== Listed entries ==
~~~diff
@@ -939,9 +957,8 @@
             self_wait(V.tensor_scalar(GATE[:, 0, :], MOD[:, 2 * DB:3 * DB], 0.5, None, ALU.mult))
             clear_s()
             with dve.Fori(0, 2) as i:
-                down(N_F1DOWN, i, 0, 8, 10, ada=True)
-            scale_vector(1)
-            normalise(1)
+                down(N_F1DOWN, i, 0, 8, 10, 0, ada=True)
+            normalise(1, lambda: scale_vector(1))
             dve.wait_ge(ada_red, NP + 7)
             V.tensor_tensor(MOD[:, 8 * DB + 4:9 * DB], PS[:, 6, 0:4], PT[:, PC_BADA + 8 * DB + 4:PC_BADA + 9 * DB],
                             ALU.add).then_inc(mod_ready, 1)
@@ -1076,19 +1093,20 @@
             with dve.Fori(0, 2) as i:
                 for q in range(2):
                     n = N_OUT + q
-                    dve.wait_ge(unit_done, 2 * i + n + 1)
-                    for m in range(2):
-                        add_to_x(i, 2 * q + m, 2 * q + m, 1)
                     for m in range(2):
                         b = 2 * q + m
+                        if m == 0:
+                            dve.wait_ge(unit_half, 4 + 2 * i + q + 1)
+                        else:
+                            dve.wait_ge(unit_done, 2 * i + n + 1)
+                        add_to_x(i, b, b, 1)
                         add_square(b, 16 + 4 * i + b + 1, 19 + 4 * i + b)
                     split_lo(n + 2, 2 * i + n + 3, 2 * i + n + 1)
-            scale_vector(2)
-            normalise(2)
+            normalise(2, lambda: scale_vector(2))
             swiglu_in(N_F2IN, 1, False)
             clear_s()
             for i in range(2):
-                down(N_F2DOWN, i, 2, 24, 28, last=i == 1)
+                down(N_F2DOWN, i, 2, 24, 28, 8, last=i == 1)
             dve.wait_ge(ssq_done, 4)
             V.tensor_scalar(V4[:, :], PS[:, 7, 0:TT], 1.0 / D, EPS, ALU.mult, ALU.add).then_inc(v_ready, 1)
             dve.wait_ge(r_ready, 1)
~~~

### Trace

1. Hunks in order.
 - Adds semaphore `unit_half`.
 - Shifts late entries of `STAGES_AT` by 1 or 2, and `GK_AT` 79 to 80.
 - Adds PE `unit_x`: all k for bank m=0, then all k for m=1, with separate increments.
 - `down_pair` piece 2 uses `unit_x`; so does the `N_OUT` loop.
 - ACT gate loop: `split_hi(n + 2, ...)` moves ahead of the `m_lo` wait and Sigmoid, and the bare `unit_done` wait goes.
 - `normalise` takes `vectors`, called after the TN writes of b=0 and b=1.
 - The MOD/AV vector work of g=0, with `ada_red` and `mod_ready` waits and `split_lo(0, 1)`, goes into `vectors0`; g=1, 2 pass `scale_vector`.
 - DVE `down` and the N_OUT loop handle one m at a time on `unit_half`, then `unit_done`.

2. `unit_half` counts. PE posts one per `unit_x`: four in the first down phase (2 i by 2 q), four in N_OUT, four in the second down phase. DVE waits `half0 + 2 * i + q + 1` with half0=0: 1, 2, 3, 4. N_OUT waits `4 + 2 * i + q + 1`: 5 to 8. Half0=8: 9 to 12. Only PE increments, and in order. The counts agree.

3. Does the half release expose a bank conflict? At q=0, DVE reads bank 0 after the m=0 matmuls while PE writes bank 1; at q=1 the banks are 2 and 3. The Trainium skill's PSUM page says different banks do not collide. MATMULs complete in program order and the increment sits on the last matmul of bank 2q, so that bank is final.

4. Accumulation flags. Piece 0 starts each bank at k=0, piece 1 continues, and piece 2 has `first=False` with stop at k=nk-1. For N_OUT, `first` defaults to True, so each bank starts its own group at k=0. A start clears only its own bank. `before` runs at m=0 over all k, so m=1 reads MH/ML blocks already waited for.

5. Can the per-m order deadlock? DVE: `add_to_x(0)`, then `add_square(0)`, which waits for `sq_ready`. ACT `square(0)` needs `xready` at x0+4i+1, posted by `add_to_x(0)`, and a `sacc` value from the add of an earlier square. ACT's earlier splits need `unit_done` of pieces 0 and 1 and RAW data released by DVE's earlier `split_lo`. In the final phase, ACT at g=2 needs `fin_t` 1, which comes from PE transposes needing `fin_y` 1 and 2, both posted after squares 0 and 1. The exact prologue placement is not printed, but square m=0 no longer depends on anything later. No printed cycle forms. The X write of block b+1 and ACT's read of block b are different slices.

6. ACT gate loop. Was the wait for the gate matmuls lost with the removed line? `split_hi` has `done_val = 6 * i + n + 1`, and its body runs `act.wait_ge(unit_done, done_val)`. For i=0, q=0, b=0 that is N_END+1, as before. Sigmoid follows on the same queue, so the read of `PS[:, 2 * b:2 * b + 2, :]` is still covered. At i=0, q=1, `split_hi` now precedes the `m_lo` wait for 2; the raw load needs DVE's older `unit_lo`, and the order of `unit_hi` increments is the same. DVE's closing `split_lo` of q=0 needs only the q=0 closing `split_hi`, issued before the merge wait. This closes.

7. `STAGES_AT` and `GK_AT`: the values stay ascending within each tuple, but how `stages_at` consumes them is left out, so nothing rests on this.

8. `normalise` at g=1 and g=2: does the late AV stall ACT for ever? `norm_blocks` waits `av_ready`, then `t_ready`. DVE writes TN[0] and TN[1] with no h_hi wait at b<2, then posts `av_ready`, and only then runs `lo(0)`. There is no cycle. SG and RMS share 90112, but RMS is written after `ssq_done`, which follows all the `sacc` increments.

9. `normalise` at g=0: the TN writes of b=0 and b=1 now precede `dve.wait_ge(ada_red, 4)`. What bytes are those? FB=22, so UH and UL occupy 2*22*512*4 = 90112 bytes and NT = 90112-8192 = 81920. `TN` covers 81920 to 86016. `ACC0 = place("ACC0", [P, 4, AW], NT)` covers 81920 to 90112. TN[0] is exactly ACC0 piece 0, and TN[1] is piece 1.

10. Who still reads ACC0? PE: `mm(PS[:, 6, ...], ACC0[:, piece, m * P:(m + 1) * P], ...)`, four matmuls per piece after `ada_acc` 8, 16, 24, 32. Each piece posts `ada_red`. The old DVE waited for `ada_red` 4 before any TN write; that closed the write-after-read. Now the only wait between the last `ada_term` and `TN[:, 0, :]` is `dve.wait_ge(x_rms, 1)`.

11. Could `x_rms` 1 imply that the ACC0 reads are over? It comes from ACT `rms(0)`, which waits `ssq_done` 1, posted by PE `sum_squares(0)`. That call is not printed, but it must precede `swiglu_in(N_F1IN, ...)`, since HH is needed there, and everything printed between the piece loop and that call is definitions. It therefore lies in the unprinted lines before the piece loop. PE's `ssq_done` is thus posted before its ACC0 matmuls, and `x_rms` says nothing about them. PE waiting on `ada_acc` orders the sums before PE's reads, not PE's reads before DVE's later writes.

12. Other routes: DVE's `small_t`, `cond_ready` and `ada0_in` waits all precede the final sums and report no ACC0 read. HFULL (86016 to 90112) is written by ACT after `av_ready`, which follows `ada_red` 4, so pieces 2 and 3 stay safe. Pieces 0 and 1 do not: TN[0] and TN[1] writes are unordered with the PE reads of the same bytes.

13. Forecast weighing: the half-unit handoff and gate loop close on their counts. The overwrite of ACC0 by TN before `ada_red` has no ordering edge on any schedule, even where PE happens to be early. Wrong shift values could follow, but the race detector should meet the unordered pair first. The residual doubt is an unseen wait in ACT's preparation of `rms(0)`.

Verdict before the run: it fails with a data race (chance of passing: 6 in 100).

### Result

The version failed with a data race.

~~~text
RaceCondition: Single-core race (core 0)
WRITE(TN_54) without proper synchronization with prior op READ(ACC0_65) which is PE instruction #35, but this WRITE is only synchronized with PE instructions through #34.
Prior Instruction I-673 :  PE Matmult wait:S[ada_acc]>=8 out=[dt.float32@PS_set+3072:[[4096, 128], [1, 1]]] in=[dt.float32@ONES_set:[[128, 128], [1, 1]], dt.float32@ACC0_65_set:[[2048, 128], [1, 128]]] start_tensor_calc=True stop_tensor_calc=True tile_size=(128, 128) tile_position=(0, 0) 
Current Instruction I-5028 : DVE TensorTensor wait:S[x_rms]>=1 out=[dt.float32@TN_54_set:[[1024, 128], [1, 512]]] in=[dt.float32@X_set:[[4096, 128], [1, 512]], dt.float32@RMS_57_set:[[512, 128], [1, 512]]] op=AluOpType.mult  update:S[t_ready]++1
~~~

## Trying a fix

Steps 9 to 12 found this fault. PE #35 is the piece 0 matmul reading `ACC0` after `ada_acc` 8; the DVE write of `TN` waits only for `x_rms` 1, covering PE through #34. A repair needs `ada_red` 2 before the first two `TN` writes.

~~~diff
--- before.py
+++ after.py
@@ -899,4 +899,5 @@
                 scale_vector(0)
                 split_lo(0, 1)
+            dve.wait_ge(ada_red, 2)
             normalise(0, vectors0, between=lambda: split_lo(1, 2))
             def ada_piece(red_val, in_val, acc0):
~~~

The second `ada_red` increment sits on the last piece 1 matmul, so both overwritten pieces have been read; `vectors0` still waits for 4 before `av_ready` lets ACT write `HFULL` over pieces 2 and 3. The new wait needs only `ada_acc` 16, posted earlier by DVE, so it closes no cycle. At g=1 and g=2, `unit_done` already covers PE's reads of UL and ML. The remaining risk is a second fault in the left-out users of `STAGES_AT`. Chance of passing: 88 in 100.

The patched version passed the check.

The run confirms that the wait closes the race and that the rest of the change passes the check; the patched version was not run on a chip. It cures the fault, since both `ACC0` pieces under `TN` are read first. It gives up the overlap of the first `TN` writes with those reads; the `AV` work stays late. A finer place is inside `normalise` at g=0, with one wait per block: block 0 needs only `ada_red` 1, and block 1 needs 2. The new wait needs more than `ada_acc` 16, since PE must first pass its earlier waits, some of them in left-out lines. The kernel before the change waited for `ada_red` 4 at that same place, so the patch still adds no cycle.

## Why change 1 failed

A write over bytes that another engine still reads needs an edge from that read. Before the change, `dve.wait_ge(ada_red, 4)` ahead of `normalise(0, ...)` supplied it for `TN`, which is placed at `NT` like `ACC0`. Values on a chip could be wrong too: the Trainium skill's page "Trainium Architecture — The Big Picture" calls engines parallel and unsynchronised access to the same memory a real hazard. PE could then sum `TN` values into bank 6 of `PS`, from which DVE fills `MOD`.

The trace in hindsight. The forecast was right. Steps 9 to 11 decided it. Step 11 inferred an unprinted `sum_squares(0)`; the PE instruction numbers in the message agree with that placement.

== Activity ==
Using the listing above, copy exactly the line that contains "WRITE(TN_54) without proper", the line that contains "Prior Instruction I-673", and each line that falls between them.

== Response ==
WRITE(TN_54) without proper synchronization with prior op READ(ACC0_65) which is PE instruction #35, but this WRITE is only synchronized with PE instructions through #34.
Prior Instruction I-673 :  PE Matmult wait:S[ada_acc]>=8 out=[dt.float32@PS_set+3072:[[4096, 128], [1, 1]]] in=[dt.float32@ONES_set:[[128, 128], [1, 1]], dt.float32@ACC0_65_set:[[2048, 128], [1, 128]]] start_tensor_calc=True stop_tensor_calc=True tile_size=(128, 128) tile_position=(0, 0) 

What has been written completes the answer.